-------- Information given --------

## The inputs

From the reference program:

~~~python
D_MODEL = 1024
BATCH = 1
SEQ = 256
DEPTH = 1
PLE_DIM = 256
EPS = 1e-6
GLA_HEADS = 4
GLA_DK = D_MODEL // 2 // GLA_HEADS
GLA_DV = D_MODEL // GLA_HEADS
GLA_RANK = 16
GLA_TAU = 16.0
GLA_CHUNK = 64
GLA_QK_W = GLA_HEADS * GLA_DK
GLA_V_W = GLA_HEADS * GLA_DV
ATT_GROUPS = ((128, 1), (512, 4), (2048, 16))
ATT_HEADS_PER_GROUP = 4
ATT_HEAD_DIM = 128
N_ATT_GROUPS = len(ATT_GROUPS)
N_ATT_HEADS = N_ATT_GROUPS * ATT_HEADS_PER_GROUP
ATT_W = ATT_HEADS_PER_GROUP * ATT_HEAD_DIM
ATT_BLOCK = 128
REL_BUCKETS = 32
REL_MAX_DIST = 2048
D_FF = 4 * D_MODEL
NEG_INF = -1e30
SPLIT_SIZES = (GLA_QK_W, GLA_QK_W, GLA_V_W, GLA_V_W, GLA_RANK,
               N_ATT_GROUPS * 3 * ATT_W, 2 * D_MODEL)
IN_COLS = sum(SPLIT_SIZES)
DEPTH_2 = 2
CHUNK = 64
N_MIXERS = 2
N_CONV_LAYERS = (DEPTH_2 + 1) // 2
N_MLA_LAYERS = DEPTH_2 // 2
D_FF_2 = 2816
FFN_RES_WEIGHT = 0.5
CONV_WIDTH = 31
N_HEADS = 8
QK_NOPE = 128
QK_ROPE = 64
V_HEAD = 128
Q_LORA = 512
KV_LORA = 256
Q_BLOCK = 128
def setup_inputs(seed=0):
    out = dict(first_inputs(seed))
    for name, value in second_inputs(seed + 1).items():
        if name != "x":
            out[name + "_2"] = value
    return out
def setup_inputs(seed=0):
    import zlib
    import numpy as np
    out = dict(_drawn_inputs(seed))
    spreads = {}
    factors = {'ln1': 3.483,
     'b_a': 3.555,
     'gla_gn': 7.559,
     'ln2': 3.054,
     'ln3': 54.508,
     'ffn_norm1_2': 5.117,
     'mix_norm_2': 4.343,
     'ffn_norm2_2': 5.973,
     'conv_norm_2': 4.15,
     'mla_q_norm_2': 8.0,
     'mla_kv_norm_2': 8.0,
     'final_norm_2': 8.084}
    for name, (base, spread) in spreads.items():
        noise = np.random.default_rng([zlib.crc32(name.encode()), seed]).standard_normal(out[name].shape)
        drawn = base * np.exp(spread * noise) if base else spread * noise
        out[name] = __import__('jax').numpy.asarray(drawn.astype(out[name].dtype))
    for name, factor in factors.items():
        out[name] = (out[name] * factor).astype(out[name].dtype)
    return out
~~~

--------

Activity → Reproduce every line in the data that has the word "dict" in it.

Worked solution →
    out = dict(first_inputs(seed))
    out = dict(_drawn_inputs(seed))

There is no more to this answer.